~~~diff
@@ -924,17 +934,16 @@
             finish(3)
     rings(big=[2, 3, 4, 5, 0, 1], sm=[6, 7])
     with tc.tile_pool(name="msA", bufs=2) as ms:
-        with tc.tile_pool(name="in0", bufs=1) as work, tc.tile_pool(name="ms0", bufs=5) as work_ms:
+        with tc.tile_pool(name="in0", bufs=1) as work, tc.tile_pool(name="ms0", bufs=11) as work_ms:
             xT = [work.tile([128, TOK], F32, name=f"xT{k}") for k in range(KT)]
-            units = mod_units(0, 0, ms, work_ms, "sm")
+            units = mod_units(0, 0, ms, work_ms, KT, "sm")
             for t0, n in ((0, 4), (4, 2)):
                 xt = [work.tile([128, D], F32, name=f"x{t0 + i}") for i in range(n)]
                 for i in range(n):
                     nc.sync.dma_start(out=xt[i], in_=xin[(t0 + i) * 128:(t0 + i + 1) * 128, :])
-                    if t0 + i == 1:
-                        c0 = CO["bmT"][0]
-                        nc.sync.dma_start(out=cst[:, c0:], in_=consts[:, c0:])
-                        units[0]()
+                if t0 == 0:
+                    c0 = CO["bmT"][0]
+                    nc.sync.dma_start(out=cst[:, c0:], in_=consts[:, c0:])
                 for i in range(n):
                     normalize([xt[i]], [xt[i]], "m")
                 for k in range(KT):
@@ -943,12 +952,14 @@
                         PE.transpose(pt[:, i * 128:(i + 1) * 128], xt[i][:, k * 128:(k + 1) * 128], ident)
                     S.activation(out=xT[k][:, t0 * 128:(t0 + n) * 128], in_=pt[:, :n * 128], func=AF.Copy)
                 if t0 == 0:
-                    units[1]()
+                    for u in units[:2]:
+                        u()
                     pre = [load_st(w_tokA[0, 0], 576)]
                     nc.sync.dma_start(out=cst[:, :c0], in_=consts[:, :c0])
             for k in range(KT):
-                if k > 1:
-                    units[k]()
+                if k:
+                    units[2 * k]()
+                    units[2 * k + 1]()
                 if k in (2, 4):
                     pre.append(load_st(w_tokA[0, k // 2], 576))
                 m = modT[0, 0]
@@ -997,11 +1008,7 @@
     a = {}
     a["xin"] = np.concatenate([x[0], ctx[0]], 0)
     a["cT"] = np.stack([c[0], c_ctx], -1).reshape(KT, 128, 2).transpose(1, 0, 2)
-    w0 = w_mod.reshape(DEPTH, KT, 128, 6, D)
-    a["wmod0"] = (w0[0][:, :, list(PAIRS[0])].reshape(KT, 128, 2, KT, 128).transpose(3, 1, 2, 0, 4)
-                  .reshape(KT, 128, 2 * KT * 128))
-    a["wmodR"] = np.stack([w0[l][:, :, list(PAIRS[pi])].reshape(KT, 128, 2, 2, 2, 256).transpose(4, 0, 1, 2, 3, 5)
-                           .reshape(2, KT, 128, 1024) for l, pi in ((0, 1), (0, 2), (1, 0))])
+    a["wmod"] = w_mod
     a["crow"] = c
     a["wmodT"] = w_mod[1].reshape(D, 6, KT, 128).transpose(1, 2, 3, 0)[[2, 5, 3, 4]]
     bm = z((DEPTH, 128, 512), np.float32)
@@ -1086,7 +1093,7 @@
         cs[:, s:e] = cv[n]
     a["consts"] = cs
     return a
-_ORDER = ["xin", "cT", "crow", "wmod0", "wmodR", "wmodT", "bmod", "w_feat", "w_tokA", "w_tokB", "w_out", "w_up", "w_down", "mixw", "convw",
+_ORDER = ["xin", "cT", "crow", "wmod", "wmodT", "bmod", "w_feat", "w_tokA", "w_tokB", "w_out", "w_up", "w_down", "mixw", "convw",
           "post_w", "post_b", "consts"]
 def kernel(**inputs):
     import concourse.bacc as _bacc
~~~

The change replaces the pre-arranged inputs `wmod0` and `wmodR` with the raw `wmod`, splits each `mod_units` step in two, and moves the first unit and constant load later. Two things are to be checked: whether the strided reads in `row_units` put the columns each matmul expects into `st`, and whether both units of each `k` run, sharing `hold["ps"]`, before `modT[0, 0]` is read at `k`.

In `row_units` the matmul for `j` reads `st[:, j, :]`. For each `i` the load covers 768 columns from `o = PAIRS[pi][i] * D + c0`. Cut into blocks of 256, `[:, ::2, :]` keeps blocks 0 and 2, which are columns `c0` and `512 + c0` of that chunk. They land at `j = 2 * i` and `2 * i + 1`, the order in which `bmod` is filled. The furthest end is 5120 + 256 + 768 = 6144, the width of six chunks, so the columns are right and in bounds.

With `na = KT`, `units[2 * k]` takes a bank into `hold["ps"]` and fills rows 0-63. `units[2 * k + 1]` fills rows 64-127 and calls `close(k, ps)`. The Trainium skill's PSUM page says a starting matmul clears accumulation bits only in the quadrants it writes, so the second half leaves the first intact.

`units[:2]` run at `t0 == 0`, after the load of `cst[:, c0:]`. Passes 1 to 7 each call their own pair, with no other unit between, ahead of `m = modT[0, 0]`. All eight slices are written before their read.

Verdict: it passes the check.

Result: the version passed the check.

What is needed » Reproduce each line of the entries above from the one containing "Verdict: it passes the check." through the last, exactly, and no other line.

Response box »
Verdict: it passes the check.

Result: the version passed the check.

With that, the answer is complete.